[INSTRUCTIONS TO FOLLOW]:
Your result should be the lines holding the word "noise", copied from the entries below.

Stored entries
BEGIN
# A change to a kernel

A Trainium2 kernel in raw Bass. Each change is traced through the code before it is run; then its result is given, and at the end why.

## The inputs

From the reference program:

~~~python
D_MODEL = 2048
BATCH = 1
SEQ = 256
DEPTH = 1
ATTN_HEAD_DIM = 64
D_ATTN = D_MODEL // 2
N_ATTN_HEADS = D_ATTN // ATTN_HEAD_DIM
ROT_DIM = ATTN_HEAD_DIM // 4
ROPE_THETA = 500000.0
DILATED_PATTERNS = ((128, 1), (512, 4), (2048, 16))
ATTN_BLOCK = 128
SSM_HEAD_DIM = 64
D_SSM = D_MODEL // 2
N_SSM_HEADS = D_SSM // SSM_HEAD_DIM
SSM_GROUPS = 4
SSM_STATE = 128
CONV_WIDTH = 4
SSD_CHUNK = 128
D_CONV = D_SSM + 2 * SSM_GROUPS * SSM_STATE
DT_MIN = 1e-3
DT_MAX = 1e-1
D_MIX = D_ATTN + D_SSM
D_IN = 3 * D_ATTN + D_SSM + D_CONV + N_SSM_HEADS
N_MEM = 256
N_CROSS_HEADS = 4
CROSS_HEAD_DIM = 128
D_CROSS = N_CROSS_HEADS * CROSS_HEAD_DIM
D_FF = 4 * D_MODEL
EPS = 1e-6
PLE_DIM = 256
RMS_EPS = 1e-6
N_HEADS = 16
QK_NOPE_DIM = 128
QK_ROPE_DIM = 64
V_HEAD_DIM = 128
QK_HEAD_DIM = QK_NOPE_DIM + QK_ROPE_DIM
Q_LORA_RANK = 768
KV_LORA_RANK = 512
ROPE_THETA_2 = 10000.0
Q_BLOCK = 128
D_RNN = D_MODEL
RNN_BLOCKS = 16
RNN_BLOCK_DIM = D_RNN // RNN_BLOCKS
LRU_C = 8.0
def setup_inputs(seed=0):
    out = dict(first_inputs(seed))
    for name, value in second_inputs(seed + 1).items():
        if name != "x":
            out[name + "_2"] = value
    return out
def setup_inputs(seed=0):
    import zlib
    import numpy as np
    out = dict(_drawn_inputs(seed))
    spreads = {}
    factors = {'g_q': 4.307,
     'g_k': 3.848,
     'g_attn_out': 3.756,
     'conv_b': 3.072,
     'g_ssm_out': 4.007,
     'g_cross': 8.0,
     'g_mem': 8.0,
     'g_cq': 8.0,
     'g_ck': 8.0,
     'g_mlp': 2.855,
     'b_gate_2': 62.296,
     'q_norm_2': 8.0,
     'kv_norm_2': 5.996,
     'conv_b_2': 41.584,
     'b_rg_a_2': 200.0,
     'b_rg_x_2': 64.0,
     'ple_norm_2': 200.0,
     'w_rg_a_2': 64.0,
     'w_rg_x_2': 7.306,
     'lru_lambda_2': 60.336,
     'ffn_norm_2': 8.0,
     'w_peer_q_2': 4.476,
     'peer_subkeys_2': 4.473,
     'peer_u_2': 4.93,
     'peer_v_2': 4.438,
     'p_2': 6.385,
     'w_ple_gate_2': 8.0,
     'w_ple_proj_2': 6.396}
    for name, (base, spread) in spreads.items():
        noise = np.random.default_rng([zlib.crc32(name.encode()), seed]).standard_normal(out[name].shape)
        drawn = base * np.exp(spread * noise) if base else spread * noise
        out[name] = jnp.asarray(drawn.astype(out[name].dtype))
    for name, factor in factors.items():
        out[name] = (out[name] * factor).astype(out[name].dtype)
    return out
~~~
END
[EXPECTED ANSWER]:
        noise = np.random.default_rng([zlib.crc32(name.encode()), seed]).standard_normal(out[name].shape)
        drawn = base * np.exp(spread * noise) if base else spread * noise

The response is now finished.